■ **Exercise**: Work through the entries below and show every line in which "that" is found.

■ **Input for this task**:
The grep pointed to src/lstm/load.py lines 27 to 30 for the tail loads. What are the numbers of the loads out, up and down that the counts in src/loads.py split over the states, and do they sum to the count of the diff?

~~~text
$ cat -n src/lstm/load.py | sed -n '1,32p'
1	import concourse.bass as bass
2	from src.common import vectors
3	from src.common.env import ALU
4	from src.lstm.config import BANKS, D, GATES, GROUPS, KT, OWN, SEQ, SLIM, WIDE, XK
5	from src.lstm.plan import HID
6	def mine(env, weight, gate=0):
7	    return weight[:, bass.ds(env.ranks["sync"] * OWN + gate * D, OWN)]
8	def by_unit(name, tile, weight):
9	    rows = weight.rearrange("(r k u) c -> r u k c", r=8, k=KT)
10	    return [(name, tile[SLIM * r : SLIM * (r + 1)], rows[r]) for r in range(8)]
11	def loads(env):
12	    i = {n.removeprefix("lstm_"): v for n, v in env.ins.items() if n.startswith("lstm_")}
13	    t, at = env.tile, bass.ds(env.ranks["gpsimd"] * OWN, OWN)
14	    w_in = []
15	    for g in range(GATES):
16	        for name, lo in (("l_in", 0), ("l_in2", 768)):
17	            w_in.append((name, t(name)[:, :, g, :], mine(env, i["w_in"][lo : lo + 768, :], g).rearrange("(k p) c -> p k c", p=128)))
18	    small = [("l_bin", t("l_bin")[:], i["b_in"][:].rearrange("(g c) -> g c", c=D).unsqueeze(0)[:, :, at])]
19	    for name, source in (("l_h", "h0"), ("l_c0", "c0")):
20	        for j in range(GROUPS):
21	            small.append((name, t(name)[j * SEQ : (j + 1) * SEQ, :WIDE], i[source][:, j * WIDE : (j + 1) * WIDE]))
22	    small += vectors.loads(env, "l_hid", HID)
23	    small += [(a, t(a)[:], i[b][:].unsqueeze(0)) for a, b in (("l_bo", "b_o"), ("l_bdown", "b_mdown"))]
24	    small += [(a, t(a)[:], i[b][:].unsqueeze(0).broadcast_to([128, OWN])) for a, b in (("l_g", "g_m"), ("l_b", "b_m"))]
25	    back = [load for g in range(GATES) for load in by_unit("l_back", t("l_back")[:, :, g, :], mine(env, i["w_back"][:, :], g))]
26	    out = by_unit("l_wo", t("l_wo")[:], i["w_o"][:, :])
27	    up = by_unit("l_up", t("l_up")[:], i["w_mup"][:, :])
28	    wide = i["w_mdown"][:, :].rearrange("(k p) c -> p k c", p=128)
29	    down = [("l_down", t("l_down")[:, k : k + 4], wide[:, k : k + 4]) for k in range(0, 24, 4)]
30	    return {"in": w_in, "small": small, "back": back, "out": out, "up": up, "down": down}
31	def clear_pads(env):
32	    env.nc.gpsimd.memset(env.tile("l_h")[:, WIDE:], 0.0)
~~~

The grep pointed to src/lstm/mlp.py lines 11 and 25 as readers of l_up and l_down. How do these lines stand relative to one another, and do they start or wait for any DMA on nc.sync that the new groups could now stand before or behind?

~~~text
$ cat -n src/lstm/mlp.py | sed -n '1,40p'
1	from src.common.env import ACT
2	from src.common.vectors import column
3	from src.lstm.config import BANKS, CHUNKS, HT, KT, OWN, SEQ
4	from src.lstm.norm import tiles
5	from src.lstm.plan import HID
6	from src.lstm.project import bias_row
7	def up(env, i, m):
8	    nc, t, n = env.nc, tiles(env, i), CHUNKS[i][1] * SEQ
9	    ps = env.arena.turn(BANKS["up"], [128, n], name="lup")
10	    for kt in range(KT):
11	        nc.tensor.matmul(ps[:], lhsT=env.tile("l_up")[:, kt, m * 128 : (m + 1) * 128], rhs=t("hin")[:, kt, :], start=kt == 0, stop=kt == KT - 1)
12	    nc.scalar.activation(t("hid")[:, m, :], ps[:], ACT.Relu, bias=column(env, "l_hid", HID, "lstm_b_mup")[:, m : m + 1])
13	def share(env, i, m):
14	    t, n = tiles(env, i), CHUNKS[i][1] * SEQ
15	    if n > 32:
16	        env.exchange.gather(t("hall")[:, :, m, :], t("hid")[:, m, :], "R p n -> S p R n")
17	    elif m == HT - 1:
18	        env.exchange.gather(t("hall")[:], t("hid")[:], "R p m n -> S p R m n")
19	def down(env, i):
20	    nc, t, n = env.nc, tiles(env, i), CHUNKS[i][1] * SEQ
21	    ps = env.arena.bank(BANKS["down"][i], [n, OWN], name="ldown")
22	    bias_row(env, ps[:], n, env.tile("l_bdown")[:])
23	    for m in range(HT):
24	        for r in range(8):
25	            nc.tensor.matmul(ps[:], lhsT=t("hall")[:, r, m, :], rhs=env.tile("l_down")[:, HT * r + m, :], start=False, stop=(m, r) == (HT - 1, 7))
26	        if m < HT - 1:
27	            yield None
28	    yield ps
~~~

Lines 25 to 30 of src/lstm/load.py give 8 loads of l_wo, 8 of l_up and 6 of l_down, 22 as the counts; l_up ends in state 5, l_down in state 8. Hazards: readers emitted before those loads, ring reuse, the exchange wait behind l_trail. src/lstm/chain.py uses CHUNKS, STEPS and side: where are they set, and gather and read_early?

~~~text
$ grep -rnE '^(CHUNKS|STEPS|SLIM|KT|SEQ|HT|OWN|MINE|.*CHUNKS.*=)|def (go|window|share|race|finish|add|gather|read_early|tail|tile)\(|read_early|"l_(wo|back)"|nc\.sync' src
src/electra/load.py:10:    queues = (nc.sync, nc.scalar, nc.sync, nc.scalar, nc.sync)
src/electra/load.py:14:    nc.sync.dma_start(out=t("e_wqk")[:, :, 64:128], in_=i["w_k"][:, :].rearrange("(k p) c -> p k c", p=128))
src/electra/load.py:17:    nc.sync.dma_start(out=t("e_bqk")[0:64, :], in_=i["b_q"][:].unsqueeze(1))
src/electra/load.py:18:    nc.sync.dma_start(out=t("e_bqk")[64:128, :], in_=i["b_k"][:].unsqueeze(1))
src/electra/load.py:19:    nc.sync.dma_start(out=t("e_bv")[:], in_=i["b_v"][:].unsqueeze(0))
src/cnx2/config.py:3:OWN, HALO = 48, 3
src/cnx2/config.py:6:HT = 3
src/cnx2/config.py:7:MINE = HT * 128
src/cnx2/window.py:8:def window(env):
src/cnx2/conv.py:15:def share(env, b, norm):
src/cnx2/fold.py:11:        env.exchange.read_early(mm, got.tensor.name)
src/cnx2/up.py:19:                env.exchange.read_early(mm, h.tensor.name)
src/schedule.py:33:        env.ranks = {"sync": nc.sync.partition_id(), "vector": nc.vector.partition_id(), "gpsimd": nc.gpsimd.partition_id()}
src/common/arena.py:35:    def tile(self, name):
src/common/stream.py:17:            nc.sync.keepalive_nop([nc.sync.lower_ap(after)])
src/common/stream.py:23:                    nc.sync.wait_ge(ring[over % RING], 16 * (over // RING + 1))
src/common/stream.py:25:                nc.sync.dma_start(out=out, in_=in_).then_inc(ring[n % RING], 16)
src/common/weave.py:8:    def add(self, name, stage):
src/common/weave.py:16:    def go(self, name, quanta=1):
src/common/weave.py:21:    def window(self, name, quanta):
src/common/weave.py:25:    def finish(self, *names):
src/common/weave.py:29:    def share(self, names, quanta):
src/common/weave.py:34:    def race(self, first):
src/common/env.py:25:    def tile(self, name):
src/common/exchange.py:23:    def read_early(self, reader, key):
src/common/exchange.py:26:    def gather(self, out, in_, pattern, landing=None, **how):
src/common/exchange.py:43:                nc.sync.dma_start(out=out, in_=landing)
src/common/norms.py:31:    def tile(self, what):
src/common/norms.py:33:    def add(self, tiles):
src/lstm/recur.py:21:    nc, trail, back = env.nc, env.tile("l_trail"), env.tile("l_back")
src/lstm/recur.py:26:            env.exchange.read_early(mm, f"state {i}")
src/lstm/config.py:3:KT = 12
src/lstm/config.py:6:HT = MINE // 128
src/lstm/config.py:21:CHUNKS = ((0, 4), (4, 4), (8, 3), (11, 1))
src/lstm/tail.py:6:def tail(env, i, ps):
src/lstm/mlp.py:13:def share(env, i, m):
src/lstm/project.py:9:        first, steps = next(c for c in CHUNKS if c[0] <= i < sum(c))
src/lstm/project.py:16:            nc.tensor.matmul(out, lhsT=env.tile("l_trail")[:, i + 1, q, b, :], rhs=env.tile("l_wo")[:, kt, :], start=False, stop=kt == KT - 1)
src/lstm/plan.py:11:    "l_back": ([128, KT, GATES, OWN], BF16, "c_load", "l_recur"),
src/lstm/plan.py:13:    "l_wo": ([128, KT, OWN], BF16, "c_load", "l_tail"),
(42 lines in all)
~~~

==

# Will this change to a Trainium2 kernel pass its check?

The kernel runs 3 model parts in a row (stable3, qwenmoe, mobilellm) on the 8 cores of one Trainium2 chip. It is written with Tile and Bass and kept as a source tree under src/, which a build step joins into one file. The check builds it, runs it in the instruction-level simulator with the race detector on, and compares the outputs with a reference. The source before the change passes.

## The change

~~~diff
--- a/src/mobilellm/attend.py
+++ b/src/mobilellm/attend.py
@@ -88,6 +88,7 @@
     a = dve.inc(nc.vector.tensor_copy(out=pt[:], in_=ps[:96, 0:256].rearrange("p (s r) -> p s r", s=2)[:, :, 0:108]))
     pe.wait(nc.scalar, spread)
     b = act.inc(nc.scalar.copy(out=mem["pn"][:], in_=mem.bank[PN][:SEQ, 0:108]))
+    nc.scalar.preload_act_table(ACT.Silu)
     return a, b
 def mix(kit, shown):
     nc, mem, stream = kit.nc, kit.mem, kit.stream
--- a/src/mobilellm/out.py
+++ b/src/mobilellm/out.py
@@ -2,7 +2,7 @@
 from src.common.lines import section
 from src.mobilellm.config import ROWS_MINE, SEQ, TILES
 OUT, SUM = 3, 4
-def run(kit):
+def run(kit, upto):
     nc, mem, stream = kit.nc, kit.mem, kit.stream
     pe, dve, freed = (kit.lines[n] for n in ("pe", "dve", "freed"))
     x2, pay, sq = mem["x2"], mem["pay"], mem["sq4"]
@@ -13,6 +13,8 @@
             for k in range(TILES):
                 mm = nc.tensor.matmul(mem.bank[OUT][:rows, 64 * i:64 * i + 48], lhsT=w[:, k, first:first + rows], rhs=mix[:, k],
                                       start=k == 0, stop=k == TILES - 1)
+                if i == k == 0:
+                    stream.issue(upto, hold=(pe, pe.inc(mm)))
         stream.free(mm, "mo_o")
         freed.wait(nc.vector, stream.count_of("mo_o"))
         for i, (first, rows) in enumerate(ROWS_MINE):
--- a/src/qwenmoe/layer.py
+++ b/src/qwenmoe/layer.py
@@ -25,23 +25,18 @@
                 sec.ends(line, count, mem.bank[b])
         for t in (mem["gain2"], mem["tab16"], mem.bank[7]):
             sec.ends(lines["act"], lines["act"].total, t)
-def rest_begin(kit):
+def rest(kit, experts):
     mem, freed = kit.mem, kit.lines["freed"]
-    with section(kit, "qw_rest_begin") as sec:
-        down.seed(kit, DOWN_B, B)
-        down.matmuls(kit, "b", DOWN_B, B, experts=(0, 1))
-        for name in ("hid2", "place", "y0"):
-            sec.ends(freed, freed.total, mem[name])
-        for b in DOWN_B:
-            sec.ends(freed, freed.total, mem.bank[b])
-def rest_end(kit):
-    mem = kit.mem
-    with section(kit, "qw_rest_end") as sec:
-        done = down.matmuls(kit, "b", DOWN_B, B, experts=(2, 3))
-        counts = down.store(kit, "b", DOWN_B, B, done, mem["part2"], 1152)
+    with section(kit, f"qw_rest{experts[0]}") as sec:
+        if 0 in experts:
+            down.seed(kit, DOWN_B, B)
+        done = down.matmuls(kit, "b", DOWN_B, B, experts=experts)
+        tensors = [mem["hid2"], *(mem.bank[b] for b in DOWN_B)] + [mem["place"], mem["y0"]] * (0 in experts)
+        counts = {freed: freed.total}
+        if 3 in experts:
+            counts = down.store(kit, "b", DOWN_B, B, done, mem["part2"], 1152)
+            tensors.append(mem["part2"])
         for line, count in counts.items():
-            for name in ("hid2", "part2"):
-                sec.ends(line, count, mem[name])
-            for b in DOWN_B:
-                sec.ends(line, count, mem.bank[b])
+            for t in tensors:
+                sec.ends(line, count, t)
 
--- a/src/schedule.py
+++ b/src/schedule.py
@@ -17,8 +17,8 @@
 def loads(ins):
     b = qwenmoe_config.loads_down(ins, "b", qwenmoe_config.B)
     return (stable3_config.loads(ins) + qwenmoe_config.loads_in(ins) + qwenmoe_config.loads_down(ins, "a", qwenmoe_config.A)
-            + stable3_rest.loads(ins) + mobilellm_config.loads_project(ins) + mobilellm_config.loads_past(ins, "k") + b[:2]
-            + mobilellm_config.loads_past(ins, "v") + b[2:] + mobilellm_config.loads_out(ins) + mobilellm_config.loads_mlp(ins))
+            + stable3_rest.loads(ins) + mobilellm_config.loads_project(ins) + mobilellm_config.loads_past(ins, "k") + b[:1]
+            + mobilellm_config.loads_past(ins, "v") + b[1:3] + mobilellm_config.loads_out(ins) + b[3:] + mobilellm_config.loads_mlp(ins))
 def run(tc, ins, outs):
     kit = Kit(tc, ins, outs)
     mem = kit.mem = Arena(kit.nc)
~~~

■ **Exercise output**:
The grep pointed to src/lstm/load.py lines 27 to 30 for the tail loads. What are the numbers of the loads out, up and down that the counts in src/loads.py split over the states, and do they sum to the count of the diff?
The grep pointed to src/lstm/mlp.py lines 11 and 25 as readers of l_up and l_down. How do these lines stand relative to one another, and do they start or wait for any DMA on nc.sync that the new groups could now stand before or behind?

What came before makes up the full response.